Task goal:
Retype, exactly as they appear below, the lines between the line holding "if before is" and the line holding "The tightest place", both ends included.

Recorded information:
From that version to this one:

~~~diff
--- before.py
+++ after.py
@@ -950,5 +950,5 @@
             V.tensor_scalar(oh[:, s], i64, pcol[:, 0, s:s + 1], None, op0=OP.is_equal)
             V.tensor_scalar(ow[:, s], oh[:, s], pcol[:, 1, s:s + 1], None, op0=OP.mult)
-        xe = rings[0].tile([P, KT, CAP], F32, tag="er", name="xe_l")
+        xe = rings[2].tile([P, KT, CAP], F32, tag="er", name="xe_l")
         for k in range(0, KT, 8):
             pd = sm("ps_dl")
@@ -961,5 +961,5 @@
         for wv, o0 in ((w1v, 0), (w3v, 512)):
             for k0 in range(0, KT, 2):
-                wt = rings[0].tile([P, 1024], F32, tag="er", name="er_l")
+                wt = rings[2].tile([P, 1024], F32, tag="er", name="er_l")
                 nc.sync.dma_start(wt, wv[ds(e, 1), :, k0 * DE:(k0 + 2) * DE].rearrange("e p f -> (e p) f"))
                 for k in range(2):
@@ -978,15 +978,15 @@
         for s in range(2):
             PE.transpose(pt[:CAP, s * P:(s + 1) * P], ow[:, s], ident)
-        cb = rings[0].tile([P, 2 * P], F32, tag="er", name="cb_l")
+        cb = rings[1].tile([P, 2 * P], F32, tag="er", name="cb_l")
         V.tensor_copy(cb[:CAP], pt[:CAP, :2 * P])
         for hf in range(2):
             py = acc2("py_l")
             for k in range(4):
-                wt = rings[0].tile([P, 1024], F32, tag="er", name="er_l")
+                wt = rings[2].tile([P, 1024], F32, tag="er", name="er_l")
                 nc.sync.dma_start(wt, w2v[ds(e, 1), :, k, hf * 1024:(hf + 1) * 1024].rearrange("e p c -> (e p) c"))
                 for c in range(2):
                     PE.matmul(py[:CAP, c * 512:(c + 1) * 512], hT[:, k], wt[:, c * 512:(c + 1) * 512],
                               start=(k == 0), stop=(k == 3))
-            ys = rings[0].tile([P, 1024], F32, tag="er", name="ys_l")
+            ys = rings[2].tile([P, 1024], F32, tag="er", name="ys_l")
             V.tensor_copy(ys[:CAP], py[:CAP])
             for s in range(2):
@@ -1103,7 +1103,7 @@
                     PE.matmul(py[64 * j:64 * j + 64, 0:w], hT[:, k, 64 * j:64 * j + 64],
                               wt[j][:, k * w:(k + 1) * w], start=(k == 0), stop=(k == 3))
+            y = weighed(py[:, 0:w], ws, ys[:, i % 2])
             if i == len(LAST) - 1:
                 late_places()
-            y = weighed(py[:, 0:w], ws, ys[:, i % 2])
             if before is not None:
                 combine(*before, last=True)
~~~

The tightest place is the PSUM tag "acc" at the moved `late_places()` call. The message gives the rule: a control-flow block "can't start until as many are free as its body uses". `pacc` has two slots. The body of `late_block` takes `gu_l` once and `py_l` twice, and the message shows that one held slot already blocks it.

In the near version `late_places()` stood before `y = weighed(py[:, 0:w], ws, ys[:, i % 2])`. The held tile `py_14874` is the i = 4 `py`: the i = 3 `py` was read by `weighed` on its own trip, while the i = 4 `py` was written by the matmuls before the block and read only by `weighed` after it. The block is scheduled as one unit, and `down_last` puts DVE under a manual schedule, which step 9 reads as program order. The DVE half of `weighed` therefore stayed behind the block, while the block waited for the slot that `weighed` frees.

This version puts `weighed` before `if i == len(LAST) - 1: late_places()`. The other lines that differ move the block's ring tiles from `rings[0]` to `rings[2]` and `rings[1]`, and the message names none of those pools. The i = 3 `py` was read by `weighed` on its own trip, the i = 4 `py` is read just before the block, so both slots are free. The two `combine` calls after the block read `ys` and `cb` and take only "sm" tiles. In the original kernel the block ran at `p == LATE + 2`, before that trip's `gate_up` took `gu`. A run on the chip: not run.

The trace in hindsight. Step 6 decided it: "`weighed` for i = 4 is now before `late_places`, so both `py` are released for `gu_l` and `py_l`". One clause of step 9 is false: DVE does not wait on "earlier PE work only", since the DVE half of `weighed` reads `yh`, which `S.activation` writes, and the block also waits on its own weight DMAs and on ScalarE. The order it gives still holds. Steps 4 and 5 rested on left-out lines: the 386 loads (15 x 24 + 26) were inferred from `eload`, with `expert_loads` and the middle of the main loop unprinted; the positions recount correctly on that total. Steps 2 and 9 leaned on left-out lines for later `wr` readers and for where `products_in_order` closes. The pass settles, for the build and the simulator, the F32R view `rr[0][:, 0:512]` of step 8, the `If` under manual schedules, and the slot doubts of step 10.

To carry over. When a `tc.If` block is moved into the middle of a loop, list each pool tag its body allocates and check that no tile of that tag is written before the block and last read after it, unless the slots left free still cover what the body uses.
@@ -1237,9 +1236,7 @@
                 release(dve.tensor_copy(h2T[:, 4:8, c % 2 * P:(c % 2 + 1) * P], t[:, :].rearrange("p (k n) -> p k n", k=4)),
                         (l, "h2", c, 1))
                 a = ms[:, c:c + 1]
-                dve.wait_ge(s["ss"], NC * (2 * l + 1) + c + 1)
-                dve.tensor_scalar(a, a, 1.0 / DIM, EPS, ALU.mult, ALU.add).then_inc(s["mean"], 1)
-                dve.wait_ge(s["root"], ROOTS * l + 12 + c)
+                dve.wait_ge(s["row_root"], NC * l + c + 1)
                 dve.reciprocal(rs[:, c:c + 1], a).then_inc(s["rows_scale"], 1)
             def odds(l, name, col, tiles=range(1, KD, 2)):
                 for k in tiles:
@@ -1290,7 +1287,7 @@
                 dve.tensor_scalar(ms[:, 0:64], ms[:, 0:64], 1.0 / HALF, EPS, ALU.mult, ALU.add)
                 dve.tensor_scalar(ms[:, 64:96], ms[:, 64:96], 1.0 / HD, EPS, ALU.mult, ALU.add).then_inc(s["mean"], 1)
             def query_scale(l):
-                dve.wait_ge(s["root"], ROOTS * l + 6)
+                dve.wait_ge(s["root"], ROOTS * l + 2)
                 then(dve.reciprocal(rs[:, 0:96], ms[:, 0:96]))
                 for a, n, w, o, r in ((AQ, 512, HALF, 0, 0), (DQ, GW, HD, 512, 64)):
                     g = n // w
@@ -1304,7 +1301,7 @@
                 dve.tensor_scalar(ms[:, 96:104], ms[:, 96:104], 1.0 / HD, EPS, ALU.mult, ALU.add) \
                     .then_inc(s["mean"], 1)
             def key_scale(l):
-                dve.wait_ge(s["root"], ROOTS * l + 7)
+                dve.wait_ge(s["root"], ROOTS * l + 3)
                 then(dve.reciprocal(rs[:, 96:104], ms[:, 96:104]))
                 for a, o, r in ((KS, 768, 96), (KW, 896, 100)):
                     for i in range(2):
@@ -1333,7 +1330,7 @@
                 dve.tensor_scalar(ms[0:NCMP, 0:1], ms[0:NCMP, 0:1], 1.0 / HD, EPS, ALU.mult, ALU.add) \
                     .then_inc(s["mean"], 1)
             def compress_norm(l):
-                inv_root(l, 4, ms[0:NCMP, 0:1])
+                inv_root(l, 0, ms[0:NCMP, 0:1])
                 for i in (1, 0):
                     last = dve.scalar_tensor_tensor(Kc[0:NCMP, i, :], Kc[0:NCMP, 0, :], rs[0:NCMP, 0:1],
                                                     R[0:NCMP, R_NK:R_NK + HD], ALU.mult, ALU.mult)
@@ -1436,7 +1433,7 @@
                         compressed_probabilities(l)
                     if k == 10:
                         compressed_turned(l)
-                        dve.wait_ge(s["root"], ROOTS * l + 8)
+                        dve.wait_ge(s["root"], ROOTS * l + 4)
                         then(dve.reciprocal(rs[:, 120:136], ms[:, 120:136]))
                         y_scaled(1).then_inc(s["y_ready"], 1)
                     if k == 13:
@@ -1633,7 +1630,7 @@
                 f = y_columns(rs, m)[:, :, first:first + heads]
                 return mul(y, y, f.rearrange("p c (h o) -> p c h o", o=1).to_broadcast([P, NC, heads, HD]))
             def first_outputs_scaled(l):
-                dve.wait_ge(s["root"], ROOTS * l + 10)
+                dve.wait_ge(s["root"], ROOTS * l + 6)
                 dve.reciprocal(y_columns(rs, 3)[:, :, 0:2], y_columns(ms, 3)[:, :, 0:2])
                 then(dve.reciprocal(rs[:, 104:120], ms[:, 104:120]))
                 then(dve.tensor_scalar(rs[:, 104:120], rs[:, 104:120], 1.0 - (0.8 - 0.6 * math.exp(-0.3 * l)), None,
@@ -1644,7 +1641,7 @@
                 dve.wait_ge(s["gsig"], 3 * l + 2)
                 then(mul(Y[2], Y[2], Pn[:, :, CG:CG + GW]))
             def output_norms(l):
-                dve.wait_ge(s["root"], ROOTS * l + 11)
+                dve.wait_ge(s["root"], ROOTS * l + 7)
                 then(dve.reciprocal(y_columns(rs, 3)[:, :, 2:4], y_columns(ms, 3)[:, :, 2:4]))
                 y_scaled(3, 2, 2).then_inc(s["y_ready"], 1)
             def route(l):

Exercise solution:
             if before is not None:
                 combine(*before, last=True)
~~~

The tightest place is the PSUM tag "acc" at the moved `late_places()` call. The message gives the rule: a control-flow block "can't start until as many are free as its body uses". `pacc` has two slots. The body of `late_block` takes `gu_l` once and `py_l` twice, and the message shows that one held slot already blocks it.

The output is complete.